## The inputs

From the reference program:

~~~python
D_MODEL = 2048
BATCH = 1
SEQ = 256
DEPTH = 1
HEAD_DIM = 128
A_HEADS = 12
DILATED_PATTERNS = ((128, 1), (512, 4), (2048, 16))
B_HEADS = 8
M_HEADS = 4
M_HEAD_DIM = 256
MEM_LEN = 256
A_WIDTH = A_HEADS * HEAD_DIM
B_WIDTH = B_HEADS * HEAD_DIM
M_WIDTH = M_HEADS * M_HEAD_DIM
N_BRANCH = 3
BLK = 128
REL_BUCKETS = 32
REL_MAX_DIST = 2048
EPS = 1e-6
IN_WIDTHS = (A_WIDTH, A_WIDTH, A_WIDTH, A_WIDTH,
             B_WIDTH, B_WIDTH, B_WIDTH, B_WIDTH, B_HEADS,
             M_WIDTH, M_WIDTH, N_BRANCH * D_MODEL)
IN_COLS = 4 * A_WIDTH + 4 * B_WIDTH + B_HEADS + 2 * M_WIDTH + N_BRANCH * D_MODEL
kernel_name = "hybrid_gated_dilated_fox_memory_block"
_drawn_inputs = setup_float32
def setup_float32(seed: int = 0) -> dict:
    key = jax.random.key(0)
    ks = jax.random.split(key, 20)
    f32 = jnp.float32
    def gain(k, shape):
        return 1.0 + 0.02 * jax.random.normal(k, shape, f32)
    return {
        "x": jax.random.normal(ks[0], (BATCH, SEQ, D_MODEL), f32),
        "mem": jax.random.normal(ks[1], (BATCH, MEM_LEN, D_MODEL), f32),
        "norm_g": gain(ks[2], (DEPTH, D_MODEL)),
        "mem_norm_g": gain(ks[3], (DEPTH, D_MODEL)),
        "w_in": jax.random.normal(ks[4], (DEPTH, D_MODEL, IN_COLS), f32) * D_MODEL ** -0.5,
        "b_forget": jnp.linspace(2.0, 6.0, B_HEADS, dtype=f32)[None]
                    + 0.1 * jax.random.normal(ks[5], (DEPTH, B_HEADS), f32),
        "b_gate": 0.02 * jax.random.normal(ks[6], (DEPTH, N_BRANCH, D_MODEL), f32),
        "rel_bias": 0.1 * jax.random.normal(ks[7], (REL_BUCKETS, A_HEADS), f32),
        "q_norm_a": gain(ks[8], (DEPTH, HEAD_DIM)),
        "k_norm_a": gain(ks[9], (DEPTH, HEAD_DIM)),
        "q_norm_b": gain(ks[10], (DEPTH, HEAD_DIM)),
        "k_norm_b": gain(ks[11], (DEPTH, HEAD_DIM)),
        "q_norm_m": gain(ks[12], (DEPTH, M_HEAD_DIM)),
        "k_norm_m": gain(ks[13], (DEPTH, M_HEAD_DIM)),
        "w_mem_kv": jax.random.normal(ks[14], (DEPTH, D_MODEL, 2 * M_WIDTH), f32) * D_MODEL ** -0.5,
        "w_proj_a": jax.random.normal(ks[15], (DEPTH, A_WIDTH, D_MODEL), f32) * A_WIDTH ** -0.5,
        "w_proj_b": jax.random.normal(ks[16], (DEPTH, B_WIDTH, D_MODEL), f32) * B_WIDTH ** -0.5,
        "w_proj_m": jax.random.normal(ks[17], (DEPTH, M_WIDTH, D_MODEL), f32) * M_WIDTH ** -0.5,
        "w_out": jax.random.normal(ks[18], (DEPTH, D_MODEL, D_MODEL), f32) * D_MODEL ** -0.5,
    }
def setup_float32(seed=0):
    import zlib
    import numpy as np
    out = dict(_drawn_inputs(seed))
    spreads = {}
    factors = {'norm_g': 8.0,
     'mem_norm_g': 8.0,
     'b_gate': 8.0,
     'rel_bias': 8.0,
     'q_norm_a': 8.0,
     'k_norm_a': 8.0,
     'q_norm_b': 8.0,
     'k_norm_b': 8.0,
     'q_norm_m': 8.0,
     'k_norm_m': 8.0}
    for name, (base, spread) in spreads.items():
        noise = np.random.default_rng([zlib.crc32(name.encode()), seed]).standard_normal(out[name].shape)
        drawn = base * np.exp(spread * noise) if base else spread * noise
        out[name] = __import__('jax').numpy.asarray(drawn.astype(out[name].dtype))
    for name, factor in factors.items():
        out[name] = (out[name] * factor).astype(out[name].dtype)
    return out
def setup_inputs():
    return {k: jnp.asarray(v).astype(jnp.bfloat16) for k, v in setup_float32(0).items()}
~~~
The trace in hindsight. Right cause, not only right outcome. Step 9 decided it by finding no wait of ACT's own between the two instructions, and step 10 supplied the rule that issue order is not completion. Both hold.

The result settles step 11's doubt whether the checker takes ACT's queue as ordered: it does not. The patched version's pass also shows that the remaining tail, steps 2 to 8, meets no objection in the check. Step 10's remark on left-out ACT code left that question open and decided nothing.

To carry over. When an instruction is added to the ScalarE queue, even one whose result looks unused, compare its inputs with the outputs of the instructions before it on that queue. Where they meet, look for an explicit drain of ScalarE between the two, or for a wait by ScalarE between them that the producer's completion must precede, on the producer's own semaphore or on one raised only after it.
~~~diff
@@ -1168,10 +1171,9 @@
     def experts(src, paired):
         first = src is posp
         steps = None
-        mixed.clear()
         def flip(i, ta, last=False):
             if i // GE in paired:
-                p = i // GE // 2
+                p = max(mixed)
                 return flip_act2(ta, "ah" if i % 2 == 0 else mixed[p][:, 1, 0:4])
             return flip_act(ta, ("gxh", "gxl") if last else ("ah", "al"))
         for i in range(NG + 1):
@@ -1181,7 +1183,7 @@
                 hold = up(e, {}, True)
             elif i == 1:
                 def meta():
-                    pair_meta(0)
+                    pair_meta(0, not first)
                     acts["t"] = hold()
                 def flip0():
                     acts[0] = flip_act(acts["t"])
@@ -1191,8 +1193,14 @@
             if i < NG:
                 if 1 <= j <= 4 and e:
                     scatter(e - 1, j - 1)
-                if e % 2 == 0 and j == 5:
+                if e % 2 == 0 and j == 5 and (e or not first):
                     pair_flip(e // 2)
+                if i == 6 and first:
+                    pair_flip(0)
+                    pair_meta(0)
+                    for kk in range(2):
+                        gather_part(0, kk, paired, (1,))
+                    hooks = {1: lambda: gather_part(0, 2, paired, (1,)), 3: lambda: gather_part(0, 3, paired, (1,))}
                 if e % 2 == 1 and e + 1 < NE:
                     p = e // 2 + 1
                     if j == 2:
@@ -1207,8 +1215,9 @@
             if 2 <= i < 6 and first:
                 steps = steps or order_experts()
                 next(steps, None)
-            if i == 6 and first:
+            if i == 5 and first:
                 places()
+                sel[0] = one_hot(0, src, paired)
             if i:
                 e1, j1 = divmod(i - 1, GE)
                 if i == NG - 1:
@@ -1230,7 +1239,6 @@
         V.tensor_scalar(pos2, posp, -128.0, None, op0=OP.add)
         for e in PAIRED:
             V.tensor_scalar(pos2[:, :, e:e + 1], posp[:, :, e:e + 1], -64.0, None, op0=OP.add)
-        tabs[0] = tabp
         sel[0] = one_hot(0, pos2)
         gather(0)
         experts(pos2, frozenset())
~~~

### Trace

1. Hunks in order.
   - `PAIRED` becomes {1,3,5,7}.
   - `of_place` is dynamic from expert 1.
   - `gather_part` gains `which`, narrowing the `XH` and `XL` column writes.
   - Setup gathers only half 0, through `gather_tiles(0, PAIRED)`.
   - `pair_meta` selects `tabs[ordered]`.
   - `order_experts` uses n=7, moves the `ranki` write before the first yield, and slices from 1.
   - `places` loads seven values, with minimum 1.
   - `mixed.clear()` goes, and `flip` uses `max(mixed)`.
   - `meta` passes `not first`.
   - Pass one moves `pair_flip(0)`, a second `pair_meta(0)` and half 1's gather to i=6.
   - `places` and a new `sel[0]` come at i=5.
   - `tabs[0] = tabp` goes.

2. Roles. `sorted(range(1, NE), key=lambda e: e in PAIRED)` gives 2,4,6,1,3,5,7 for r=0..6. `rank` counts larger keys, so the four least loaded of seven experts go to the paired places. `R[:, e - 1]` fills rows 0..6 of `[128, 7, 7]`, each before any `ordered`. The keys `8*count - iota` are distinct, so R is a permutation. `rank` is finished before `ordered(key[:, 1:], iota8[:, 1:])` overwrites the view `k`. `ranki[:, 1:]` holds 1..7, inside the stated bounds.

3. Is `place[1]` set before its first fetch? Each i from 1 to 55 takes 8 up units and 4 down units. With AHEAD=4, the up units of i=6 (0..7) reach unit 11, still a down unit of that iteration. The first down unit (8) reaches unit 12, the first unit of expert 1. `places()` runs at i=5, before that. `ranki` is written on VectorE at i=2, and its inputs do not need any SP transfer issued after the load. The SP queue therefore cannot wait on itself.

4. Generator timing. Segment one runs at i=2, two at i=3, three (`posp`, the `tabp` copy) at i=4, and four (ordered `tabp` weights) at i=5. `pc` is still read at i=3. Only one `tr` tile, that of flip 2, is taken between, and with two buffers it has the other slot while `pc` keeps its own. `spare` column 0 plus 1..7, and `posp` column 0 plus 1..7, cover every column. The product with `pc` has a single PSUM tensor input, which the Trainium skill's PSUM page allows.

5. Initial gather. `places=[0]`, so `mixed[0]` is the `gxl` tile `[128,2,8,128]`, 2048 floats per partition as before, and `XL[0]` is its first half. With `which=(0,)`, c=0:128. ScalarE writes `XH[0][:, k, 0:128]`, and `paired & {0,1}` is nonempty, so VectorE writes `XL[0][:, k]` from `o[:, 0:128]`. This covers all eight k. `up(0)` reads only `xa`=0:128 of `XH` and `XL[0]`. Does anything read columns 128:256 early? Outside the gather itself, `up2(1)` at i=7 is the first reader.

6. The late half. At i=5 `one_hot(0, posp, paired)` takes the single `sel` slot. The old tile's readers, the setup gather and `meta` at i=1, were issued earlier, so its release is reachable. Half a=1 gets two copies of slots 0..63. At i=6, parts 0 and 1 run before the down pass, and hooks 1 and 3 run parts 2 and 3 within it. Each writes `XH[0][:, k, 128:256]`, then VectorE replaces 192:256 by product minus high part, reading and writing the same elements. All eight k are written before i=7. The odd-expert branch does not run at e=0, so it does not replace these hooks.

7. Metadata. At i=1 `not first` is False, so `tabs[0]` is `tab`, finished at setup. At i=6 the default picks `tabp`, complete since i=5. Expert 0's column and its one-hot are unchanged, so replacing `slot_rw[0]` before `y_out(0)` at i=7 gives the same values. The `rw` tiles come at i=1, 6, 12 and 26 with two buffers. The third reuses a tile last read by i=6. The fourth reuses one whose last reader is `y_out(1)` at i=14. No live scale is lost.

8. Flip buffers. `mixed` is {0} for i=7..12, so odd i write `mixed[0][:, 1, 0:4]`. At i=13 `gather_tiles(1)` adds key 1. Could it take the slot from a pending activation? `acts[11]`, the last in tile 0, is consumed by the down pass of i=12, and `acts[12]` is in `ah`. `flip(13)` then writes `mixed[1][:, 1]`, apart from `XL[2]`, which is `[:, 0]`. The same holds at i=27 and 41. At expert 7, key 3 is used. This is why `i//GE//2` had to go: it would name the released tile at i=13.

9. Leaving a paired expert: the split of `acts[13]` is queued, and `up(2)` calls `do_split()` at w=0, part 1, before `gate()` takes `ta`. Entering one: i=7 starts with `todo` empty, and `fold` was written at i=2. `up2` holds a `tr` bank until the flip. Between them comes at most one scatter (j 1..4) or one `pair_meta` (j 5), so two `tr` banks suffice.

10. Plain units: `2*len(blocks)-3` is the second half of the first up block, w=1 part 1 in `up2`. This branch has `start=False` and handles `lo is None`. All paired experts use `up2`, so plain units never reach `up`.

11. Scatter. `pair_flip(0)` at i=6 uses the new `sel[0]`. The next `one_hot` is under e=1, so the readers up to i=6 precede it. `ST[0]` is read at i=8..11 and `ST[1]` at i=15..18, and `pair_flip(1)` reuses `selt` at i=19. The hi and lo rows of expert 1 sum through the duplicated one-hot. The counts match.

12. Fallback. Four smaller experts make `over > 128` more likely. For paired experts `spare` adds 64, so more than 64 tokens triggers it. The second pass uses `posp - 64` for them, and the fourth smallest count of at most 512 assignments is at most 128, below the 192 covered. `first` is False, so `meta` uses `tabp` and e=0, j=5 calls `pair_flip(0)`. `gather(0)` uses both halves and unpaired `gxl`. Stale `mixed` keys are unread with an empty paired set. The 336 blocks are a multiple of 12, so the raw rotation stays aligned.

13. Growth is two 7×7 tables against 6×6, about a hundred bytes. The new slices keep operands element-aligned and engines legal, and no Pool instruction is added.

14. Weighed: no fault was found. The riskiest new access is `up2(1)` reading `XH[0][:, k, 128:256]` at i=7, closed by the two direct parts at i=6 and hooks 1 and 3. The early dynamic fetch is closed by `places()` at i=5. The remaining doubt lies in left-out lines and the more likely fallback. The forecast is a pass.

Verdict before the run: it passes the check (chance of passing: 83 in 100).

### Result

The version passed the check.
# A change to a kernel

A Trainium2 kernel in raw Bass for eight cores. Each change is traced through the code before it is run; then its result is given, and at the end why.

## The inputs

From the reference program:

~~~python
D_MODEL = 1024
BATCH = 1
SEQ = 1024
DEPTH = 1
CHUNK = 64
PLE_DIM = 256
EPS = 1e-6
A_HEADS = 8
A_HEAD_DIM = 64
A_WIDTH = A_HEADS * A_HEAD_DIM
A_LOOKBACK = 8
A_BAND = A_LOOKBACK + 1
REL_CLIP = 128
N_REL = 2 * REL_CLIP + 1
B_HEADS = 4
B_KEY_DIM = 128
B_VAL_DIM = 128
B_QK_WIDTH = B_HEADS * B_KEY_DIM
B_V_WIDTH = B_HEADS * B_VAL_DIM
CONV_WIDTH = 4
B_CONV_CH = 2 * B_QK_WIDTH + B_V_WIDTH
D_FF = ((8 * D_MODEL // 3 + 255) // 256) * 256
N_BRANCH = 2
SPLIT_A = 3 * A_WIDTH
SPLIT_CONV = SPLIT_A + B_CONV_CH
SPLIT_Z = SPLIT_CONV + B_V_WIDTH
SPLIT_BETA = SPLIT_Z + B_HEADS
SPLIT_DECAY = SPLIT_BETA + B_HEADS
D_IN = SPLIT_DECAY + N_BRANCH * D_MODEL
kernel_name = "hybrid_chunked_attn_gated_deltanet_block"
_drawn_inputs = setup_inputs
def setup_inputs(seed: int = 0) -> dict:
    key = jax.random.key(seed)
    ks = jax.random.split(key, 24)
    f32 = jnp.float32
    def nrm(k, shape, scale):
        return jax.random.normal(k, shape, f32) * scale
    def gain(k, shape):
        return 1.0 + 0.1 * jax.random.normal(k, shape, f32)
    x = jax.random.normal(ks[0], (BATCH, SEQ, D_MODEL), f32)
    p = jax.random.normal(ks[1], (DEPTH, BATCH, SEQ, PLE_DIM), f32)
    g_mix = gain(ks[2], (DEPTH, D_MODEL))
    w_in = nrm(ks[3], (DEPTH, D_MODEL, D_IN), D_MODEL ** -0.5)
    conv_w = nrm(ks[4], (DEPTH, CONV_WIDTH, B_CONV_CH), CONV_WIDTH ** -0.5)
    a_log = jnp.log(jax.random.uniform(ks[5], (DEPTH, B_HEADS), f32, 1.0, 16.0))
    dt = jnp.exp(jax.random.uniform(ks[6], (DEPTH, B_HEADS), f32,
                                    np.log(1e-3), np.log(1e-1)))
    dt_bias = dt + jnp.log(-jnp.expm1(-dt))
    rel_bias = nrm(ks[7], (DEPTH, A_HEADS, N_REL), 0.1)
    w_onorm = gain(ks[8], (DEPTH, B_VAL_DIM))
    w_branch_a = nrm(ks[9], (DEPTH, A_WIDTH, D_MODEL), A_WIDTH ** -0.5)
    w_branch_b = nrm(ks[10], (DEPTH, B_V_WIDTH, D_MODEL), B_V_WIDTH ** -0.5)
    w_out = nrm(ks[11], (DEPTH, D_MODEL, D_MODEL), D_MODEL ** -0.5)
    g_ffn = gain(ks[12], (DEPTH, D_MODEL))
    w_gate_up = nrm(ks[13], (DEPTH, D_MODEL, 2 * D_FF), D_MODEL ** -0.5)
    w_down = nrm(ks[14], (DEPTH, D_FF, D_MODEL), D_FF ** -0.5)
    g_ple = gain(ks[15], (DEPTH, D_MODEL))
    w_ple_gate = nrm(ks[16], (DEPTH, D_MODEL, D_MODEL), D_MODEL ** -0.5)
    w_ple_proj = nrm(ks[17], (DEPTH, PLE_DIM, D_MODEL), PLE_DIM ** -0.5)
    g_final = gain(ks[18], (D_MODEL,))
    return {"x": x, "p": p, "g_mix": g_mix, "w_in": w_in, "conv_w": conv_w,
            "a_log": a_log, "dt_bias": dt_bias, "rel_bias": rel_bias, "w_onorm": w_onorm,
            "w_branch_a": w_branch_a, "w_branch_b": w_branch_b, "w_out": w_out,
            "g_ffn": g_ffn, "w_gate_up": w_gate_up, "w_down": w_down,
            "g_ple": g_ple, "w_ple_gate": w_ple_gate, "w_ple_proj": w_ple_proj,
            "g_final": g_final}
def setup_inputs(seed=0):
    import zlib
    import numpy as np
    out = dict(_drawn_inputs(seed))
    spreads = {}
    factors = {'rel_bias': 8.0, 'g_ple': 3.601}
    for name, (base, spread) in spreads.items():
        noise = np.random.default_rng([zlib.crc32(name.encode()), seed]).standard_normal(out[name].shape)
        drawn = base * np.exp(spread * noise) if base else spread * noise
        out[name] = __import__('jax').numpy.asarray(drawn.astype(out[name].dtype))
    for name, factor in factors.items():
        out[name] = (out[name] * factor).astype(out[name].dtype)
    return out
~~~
★ ★ ★ ★
* What needs to be done: Across all the entries, how many lines include "slices"? Answer with the number alone.

* Problem solution: 2